Records drawn from a dataset:
________________________
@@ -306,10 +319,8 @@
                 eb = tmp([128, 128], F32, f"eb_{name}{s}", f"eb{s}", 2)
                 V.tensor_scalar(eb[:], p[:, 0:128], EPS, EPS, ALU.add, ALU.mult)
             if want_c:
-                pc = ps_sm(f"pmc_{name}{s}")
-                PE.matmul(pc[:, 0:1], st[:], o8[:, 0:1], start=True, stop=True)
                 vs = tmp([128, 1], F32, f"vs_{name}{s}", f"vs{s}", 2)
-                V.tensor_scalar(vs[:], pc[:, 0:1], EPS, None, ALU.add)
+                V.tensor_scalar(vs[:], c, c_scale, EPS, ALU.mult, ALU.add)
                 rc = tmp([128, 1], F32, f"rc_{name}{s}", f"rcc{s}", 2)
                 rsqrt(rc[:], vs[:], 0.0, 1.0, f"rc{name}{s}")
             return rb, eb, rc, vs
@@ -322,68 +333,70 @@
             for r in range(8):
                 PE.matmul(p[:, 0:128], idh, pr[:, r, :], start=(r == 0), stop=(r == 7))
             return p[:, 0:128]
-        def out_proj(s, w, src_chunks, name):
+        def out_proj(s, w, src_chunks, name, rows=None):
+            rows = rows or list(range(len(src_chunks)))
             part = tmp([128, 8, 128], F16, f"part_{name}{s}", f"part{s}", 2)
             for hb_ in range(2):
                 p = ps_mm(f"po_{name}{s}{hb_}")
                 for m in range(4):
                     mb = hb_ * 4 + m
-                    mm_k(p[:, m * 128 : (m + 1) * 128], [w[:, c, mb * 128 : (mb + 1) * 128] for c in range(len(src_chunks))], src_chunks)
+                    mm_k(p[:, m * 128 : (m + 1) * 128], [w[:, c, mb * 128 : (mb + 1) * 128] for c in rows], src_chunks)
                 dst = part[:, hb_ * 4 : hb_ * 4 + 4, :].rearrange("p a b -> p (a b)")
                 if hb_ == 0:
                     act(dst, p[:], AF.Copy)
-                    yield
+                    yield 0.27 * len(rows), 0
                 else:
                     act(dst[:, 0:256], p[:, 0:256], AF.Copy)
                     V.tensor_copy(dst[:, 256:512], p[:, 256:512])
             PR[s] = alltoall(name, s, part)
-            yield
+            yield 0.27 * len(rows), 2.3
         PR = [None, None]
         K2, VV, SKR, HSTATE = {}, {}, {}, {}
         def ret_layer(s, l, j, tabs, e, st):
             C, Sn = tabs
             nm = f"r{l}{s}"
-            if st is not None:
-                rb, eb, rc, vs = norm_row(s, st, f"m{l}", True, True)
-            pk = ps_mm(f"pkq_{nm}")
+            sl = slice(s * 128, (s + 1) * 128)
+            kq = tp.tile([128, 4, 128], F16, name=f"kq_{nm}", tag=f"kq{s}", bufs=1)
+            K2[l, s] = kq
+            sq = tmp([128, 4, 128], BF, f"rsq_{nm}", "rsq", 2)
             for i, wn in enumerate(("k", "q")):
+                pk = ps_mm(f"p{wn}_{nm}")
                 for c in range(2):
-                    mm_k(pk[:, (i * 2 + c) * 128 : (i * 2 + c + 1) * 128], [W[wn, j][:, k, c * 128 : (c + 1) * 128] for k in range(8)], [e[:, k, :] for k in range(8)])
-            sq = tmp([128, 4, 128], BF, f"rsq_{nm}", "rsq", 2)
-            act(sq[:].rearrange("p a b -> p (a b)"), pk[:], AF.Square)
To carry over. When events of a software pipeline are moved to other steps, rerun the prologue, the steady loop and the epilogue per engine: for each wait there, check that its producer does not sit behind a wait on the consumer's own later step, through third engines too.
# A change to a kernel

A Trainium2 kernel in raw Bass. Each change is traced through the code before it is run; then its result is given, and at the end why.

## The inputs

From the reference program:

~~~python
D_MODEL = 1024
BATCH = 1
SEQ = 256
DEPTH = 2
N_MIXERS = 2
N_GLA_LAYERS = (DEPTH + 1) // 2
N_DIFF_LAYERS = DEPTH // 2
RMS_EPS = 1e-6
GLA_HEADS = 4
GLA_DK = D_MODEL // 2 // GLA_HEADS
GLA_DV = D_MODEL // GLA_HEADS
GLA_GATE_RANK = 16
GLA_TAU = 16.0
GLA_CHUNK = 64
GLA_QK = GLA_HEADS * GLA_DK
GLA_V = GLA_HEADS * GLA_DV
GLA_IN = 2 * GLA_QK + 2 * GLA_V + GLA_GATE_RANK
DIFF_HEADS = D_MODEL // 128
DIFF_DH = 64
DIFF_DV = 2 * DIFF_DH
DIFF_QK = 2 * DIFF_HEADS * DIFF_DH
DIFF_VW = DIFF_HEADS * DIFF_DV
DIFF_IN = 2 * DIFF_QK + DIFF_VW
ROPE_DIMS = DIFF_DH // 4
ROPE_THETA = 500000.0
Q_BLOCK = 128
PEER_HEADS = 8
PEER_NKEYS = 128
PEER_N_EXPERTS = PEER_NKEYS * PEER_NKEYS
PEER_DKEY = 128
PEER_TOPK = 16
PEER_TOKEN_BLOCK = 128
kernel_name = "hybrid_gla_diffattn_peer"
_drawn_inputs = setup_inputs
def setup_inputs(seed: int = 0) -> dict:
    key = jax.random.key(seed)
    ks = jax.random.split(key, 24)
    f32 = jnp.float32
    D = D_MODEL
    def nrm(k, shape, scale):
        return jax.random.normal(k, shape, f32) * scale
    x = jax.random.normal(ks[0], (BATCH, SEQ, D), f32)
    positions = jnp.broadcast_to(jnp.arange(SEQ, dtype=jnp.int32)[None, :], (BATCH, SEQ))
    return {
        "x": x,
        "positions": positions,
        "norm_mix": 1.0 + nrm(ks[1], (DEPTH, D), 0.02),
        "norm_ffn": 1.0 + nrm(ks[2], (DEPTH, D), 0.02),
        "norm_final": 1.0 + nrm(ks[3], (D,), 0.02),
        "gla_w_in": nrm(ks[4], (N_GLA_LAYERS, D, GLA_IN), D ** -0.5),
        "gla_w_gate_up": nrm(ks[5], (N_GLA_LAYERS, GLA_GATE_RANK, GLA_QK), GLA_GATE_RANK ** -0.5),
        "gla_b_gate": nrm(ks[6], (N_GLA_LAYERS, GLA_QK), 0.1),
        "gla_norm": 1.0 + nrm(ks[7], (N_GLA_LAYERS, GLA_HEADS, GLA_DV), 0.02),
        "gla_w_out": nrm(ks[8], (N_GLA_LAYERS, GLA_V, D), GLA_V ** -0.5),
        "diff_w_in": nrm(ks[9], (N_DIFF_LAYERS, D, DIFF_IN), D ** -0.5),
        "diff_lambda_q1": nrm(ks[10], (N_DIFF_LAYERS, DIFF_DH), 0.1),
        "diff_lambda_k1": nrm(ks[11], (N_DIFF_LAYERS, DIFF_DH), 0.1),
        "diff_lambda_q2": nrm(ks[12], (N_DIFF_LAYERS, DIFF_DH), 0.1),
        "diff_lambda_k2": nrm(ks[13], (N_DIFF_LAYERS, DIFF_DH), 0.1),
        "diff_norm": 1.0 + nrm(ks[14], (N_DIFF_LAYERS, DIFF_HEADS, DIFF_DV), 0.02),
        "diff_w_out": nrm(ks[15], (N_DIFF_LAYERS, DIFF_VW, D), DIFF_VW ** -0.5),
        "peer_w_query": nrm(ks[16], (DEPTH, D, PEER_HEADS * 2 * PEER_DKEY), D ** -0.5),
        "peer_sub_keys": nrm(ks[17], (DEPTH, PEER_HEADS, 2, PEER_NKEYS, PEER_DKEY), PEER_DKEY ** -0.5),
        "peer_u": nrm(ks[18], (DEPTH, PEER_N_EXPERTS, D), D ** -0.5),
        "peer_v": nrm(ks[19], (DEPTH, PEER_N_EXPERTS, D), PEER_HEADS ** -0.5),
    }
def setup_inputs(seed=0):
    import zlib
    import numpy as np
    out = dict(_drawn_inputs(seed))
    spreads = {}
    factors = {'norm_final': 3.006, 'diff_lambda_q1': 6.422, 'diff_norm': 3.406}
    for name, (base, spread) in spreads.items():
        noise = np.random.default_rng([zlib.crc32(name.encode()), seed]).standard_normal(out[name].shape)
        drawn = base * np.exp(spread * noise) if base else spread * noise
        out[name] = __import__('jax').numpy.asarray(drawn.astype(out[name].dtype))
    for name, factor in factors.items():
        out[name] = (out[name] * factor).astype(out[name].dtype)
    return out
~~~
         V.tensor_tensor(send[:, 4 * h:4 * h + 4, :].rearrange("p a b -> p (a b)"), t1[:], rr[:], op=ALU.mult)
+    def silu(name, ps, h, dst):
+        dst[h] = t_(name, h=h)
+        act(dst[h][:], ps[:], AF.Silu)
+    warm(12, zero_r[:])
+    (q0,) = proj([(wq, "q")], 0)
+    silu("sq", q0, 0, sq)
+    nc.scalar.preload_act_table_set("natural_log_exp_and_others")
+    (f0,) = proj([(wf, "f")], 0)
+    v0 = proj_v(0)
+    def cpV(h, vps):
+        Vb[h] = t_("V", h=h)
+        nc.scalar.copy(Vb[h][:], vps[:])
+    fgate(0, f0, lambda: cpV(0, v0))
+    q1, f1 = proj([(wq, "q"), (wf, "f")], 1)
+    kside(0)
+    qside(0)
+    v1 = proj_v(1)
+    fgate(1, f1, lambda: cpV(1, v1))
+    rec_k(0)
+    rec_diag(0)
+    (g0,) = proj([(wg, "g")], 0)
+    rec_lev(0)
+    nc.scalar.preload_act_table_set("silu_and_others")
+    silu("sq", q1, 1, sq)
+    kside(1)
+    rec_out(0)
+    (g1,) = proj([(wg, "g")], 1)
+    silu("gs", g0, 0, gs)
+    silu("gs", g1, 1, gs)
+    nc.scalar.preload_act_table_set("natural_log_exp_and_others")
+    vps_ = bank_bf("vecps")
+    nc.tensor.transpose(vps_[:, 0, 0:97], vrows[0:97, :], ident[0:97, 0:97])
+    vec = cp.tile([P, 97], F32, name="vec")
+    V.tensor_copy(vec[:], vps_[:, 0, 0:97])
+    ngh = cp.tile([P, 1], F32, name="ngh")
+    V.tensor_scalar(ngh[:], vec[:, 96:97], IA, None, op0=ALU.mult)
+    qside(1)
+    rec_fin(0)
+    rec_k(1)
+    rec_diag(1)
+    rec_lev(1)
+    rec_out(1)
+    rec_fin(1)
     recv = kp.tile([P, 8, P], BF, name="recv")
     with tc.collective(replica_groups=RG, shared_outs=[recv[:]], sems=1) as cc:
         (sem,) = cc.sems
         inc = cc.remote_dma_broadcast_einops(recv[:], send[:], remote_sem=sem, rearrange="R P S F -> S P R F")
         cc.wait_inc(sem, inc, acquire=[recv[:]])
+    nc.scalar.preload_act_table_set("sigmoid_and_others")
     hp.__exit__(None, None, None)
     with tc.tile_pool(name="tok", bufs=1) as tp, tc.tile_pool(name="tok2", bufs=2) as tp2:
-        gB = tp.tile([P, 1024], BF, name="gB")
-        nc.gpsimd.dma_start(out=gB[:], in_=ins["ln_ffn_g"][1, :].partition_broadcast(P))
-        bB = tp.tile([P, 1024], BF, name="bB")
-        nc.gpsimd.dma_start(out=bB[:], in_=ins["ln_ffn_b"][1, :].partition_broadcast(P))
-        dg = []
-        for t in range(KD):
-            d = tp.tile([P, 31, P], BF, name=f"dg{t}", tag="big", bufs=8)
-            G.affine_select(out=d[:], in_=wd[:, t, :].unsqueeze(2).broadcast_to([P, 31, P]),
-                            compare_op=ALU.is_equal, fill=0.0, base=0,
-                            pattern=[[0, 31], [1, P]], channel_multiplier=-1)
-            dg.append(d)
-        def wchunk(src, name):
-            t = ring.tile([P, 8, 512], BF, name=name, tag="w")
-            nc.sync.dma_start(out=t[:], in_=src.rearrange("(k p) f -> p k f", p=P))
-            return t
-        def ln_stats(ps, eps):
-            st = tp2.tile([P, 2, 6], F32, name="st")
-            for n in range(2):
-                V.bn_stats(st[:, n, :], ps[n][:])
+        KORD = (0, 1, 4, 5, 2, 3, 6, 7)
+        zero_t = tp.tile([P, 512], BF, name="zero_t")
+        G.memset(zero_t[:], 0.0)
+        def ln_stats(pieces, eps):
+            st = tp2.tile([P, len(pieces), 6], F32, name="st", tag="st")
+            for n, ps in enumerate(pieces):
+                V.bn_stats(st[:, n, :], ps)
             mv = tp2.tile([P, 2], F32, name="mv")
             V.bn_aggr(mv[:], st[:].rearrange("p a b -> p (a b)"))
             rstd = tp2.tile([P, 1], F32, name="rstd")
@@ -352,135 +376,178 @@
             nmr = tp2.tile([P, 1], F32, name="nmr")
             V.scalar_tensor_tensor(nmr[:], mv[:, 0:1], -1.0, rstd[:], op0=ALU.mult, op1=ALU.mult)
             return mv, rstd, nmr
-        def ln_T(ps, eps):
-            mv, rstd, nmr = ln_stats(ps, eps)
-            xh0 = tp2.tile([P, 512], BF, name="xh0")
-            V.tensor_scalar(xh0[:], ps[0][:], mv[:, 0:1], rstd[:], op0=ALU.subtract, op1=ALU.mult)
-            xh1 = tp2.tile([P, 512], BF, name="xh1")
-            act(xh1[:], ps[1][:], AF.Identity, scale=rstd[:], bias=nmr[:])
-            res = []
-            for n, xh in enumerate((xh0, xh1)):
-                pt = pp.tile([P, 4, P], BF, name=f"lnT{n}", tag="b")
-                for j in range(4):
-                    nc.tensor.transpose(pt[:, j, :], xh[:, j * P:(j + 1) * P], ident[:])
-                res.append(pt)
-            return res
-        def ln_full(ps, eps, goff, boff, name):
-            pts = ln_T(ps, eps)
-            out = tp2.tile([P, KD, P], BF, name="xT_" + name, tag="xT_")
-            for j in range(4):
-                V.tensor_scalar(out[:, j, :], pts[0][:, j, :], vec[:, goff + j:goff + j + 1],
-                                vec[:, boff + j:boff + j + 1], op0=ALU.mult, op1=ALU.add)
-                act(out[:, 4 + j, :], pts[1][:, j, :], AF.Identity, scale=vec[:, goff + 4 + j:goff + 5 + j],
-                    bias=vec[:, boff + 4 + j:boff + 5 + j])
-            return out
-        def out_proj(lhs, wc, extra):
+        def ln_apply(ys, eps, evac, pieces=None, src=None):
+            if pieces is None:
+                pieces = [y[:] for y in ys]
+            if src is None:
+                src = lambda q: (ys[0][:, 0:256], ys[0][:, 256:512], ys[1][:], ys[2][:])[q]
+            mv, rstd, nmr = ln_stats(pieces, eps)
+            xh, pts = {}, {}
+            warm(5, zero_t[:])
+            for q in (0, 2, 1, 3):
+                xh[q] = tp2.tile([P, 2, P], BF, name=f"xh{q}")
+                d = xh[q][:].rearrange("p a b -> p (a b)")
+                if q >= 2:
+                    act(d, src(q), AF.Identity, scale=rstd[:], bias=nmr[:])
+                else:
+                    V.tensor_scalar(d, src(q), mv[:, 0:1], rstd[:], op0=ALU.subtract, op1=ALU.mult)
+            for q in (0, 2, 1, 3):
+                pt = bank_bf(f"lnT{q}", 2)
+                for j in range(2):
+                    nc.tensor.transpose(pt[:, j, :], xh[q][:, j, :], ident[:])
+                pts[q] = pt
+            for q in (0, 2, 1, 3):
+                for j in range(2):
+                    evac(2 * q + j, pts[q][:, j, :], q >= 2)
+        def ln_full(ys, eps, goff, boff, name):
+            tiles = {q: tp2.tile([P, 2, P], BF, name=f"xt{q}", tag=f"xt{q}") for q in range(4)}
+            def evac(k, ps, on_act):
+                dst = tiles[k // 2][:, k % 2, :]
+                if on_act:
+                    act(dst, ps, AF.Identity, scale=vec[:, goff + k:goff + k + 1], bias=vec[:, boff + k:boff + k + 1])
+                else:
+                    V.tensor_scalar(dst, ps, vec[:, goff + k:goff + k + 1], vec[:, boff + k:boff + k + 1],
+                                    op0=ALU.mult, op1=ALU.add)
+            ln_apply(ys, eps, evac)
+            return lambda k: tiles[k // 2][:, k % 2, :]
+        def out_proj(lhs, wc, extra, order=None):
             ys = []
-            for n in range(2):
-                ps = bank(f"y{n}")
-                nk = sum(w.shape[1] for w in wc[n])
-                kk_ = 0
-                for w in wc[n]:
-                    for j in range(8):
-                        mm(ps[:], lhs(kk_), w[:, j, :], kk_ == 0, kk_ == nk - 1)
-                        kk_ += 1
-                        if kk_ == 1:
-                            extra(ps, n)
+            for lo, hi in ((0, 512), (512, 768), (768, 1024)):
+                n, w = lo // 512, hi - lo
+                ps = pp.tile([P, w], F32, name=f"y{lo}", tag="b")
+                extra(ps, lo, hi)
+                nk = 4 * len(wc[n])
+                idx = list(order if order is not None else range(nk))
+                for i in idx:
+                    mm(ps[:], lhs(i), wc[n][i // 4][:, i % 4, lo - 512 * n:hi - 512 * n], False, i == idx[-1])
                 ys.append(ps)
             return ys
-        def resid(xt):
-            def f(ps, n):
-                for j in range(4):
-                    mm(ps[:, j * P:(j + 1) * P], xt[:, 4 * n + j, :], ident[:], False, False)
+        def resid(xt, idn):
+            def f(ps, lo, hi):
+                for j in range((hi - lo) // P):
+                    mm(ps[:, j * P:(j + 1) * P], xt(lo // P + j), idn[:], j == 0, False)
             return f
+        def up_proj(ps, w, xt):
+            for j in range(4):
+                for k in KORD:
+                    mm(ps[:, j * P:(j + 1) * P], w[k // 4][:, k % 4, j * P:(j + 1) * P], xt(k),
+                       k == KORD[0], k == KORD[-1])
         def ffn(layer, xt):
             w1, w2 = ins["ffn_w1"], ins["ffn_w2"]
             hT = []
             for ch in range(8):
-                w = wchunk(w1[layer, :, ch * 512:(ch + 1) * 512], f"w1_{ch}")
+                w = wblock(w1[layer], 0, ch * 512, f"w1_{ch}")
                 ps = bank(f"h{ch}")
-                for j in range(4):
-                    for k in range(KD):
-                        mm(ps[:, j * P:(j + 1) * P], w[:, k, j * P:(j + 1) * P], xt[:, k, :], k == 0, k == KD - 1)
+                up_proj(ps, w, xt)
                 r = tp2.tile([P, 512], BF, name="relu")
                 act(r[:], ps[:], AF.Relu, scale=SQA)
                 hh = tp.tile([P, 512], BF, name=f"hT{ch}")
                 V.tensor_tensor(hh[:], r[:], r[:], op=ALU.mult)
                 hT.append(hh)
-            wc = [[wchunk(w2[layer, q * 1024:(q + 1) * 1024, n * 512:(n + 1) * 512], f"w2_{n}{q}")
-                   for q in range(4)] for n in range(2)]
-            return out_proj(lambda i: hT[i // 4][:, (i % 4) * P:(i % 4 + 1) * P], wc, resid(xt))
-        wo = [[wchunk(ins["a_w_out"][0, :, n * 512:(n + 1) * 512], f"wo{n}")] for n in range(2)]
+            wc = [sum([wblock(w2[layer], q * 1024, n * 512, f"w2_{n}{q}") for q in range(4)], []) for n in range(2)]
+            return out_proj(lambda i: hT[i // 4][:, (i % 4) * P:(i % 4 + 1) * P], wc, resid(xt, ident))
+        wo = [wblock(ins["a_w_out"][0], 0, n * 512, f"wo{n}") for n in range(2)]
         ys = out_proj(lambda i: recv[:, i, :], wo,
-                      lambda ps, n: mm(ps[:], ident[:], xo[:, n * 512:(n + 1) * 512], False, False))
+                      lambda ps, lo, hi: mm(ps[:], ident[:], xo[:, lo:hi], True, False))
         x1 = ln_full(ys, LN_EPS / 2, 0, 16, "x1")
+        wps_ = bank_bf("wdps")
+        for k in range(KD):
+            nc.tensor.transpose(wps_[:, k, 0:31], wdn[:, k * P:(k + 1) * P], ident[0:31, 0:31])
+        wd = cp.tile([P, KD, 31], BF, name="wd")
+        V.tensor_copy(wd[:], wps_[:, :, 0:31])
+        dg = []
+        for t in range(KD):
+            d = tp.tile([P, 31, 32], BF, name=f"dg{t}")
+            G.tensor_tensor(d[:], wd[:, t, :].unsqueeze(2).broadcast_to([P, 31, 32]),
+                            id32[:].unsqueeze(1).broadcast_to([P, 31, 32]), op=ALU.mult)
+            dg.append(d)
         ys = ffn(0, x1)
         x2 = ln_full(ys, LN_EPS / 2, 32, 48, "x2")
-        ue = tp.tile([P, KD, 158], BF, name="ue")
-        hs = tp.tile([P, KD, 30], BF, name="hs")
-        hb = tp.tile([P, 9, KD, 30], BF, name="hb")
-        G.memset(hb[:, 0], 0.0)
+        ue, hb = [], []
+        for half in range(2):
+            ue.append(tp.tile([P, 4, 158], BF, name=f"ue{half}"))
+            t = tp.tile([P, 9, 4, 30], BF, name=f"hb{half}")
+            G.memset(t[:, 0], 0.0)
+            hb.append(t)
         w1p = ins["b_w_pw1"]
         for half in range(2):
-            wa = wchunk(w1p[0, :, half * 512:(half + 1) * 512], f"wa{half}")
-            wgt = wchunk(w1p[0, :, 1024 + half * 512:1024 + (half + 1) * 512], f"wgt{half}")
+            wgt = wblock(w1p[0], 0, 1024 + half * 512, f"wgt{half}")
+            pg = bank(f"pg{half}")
________________________
What you have to do: Above are some records. Copy each of their lines that holds the string "True".

Solution:
-                PE.matmul(pc[:, 0:1], st[:], o8[:, 0:1], start=True, stop=True)
-                rb, eb, rc, vs = norm_row(s, st, f"m{l}", True, True)
+                      lambda ps, lo, hi: mm(ps[:], ident[:], xo[:, lo:hi], True, False))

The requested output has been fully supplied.